=== Input for this task ===

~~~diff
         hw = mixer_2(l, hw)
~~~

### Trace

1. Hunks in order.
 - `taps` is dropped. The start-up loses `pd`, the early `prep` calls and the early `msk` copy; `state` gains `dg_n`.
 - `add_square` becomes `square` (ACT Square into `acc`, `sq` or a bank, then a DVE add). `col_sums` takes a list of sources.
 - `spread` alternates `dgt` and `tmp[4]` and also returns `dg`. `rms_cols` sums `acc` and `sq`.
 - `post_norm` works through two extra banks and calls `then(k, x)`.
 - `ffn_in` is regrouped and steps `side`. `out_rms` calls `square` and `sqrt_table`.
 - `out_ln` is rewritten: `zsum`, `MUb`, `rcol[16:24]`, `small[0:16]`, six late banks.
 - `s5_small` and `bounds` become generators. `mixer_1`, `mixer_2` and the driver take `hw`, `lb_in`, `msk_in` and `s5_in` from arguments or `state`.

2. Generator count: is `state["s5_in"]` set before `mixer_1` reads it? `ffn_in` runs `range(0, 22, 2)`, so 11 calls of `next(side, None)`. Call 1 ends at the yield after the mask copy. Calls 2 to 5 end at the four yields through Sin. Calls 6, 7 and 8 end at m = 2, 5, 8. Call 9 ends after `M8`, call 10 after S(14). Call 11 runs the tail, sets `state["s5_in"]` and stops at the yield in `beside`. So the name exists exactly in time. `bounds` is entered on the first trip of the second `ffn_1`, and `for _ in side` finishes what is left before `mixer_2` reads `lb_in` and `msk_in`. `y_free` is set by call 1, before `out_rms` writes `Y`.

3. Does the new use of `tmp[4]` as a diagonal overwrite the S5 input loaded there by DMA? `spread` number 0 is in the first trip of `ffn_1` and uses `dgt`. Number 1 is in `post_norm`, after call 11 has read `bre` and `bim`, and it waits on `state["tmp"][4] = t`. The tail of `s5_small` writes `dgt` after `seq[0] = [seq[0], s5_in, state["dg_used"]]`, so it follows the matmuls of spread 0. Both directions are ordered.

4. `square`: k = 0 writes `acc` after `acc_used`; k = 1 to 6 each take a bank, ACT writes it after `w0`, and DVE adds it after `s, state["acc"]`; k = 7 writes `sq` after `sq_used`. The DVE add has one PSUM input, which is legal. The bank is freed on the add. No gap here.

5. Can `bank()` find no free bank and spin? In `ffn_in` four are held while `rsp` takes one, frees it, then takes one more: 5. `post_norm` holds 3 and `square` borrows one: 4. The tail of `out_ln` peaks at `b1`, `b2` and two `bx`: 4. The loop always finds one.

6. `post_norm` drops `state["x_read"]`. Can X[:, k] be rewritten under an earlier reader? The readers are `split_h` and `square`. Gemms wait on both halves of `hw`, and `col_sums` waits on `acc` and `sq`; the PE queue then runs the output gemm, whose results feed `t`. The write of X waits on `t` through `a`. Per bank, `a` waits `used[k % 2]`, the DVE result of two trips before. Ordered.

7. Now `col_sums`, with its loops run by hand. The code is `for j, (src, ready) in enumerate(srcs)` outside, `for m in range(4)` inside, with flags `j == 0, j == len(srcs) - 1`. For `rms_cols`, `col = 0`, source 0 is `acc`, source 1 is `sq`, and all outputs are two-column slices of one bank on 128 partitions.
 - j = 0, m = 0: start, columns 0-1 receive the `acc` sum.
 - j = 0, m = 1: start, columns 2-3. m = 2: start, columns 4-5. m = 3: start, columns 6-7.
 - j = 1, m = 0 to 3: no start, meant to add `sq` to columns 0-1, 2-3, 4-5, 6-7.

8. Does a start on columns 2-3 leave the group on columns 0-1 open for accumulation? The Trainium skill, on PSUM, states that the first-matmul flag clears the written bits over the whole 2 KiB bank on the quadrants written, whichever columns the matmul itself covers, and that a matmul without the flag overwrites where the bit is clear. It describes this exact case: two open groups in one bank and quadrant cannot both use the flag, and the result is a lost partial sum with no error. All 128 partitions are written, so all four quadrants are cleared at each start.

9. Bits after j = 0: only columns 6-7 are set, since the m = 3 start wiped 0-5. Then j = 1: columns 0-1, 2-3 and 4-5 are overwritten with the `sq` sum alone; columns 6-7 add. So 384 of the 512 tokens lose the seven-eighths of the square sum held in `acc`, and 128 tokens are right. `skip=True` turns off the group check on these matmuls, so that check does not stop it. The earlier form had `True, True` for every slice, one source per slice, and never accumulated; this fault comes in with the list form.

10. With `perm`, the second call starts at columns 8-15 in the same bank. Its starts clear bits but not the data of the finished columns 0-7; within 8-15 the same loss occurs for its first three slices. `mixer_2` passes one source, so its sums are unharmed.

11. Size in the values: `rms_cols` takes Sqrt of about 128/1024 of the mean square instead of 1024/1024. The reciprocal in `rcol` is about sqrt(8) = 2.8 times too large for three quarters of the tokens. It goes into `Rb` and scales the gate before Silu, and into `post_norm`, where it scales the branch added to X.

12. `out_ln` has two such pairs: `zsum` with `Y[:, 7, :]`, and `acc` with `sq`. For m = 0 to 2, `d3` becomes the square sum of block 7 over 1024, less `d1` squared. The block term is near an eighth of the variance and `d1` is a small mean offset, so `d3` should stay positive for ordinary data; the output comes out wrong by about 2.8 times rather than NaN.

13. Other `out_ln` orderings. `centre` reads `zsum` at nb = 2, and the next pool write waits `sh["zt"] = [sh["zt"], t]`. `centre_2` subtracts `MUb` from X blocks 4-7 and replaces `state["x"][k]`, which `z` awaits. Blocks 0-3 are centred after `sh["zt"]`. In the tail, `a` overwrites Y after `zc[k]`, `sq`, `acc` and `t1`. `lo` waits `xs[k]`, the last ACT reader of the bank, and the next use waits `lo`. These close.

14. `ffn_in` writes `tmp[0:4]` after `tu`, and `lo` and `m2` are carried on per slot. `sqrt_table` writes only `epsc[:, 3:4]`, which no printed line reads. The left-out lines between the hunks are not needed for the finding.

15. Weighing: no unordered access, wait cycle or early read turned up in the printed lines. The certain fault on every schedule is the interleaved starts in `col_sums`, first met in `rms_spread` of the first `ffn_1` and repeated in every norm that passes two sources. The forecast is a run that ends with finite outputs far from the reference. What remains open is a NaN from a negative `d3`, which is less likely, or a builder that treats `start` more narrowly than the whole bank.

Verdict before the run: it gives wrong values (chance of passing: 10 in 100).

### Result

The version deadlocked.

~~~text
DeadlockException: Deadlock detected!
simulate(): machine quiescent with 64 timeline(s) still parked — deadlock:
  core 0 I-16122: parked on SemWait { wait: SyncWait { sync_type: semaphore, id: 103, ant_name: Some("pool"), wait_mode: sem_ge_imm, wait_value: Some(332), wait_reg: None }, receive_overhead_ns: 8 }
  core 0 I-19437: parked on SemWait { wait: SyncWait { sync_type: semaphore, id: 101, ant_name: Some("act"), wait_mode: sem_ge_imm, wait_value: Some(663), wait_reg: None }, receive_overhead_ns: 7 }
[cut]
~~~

===

▶ **Assignment**
Would you please print every record exactly as written?

▶ **Answer section**
~~~diff
         hw = mixer_2(l, hw)
~~~

### Trace

1. Hunks in order.
 - `taps` is dropped. The start-up loses `pd`, the early `prep` calls and the early `msk` copy; `state` gains `dg_n`.
 - `add_square` becomes `square` (ACT Square into `acc`, `sq` or a bank, then a DVE add). `col_sums` takes a list of sources.
 - `spread` alternates `dgt` and `tmp[4]` and also returns `dg`. `rms_cols` sums `acc` and `sq`.
 - `post_norm` works through two extra banks and calls `then(k, x)`.
 - `ffn_in` is regrouped and steps `side`. `out_rms` calls `square` and `sqrt_table`.
 - `out_ln` is rewritten: `zsum`, `MUb`, `rcol[16:24]`, `small[0:16]`, six late banks.
 - `s5_small` and `bounds` become generators. `mixer_1`, `mixer_2` and the driver take `hw`, `lb_in`, `msk_in` and `s5_in` from arguments or `state`.

2. Generator count: is `state["s5_in"]` set before `mixer_1` reads it? `ffn_in` runs `range(0, 22, 2)`, so 11 calls of `next(side, None)`. Call 1 ends at the yield after the mask copy. Calls 2 to 5 end at the four yields through Sin. Calls 6, 7 and 8 end at m = 2, 5, 8. Call 9 ends after `M8`, call 10 after S(14). Call 11 runs the tail, sets `state["s5_in"]` and stops at the yield in `beside`. So the name exists exactly in time. `bounds` is entered on the first trip of the second `ffn_1`, and `for _ in side` finishes what is left before `mixer_2` reads `lb_in` and `msk_in`. `y_free` is set by call 1, before `out_rms` writes `Y`.

3. Does the new use of `tmp[4]` as a diagonal overwrite the S5 input loaded there by DMA? `spread` number 0 is in the first trip of `ffn_1` and uses `dgt`. Number 1 is in `post_norm`, after call 11 has read `bre` and `bim`, and it waits on `state["tmp"][4] = t`. The tail of `s5_small` writes `dgt` after `seq[0] = [seq[0], s5_in, state["dg_used"]]`, so it follows the matmuls of spread 0. Both directions are ordered.

4. `square`: k = 0 writes `acc` after `acc_used`; k = 1 to 6 each take a bank, ACT writes it after `w0`, and DVE adds it after `s, state["acc"]`; k = 7 writes `sq` after `sq_used`. The DVE add has one PSUM input, which is legal. The bank is freed on the add. No gap here.

5. Can `bank()` find no free bank and spin? In `ffn_in` four are held while `rsp` takes one, frees it, then takes one more: 5. `post_norm` holds 3 and `square` borrows one: 4. The tail of `out_ln` peaks at `b1`, `b2` and two `bx`: 4. The loop always finds one.

6. `post_norm` drops `state["x_read"]`. Can X[:, k] be rewritten under an earlier reader? The readers are `split_h` and `square`. Gemms wait on both halves of `hw`, and `col_sums` waits on `acc` and `sq`; the PE queue then runs the output gemm, whose results feed `t`. The write of X waits on `t` through `a`. Per bank, `a` waits `used[k % 2]`, the DVE result of two trips before. Ordered.

7. Now `col_sums`, with its loops run by hand. The code is `for j, (src, ready) in enumerate(srcs)` outside, `for m in range(4)` inside, with flags `j == 0, j == len(srcs) - 1`. For `rms_cols`, `col = 0`, source 0 is `acc`, source 1 is `sq`, and all outputs are two-column slices of one bank on 128 partitions.
 - j = 0, m = 0: start, columns 0-1 receive the `acc` sum.
 - j = 0, m = 1: start, columns 2-3. m = 2: start, columns 4-5. m = 3: start, columns 6-7.
 - j = 1, m = 0 to 3: no start, meant to add `sq` to columns 0-1, 2-3, 4-5, 6-7.

8. Does a start on columns 2-3 leave the group on columns 0-1 open for accumulation? The Trainium skill, on PSUM, states that the first-matmul flag clears the written bits over the whole 2 KiB bank on the quadrants written, whichever columns the matmul itself covers, and that a matmul without the flag overwrites where the bit is clear. It describes this exact case: two open groups in one bank and quadrant cannot both use the flag, and the result is a lost partial sum with no error. All 128 partitions are written, so all four quadrants are cleared at each start.

9. Bits after j = 0: only columns 6-7 are set, since the m = 3 start wiped 0-5. Then j = 1: columns 0-1, 2-3 and 4-5 are overwritten with the `sq` sum alone; columns 6-7 add. So 384 of the 512 tokens lose the seven-eighths of the square sum held in `acc`, and 128 tokens are right. `skip=True` turns off the group check on these matmuls, so that check does not stop it. The earlier form had `True, True` for every slice, one source per slice, and never accumulated; this fault comes in with the list form.

10. With `perm`, the second call starts at columns 8-15 in the same bank. Its starts clear bits but not the data of the finished columns 0-7; within 8-15 the same loss occurs for its first three slices. `mixer_2` passes one source, so its sums are unharmed.

11. Size in the values: `rms_cols` takes Sqrt of about 128/1024 of the mean square instead of 1024/1024. The reciprocal in `rcol` is about sqrt(8) = 2.8 times too large for three quarters of the tokens. It goes into `Rb` and scales the gate before Silu, and into `post_norm`, where it scales the branch added to X.

12. `out_ln` has two such pairs: `zsum` with `Y[:, 7, :]`, and `acc` with `sq`. For m = 0 to 2, `d3` becomes the square sum of block 7 over 1024, less `d1` squared. The block term is near an eighth of the variance and `d1` is a small mean offset, so `d3` should stay positive for ordinary data; the output comes out wrong by about 2.8 times rather than NaN.

13. Other `out_ln` orderings. `centre` reads `zsum` at nb = 2, and the next pool write waits `sh["zt"] = [sh["zt"], t]`. `centre_2` subtracts `MUb` from X blocks 4-7 and replaces `state["x"][k]`, which `z` awaits. Blocks 0-3 are centred after `sh["zt"]`. In the tail, `a` overwrites Y after `zc[k]`, `sq`, `acc` and `t1`. `lo` waits `xs[k]`, the last ACT reader of the bank, and the next use waits `lo`. These close.

14. `ffn_in` writes `tmp[0:4]` after `tu`, and `lo` and `m2` are carried on per slot. `sqrt_table` writes only `epsc[:, 3:4]`, which no printed line reads. The left-out lines between the hunks are not needed for the finding.

15. Weighing: no unordered access, wait cycle or early read turned up in the printed lines. The certain fault on every schedule is the interleaved starts in `col_sums`, first met in `rms_spread` of the first `ffn_1` and repeated in every norm that passes two sources. The forecast is a run that ends with finite outputs far from the reference. What remains open is a NaN from a negative `d3`, which is less likely, or a builder that treats `start` more narrowly than the whole bank.

Verdict before the run: it gives wrong values (chance of passing: 10 in 100).

### Result

The version deadlocked.

~~~text
DeadlockException: Deadlock detected!
simulate(): machine quiescent with 64 timeline(s) still parked — deadlock:
  core 0 I-16122: parked on SemWait { wait: SyncWait { sync_type: semaphore, id: 103, ant_name: Some("pool"), wait_mode: sem_ge_imm, wait_value: Some(332), wait_reg: None }, receive_overhead_ns: 8 }
  core 0 I-19437: parked on SemWait { wait: SyncWait { sync_type: semaphore, id: 101, ant_name: Some("act"), wait_mode: sem_ge_imm, wait_value: Some(663), wait_reg: None }, receive_overhead_ns: 7 }
[cut]
~~~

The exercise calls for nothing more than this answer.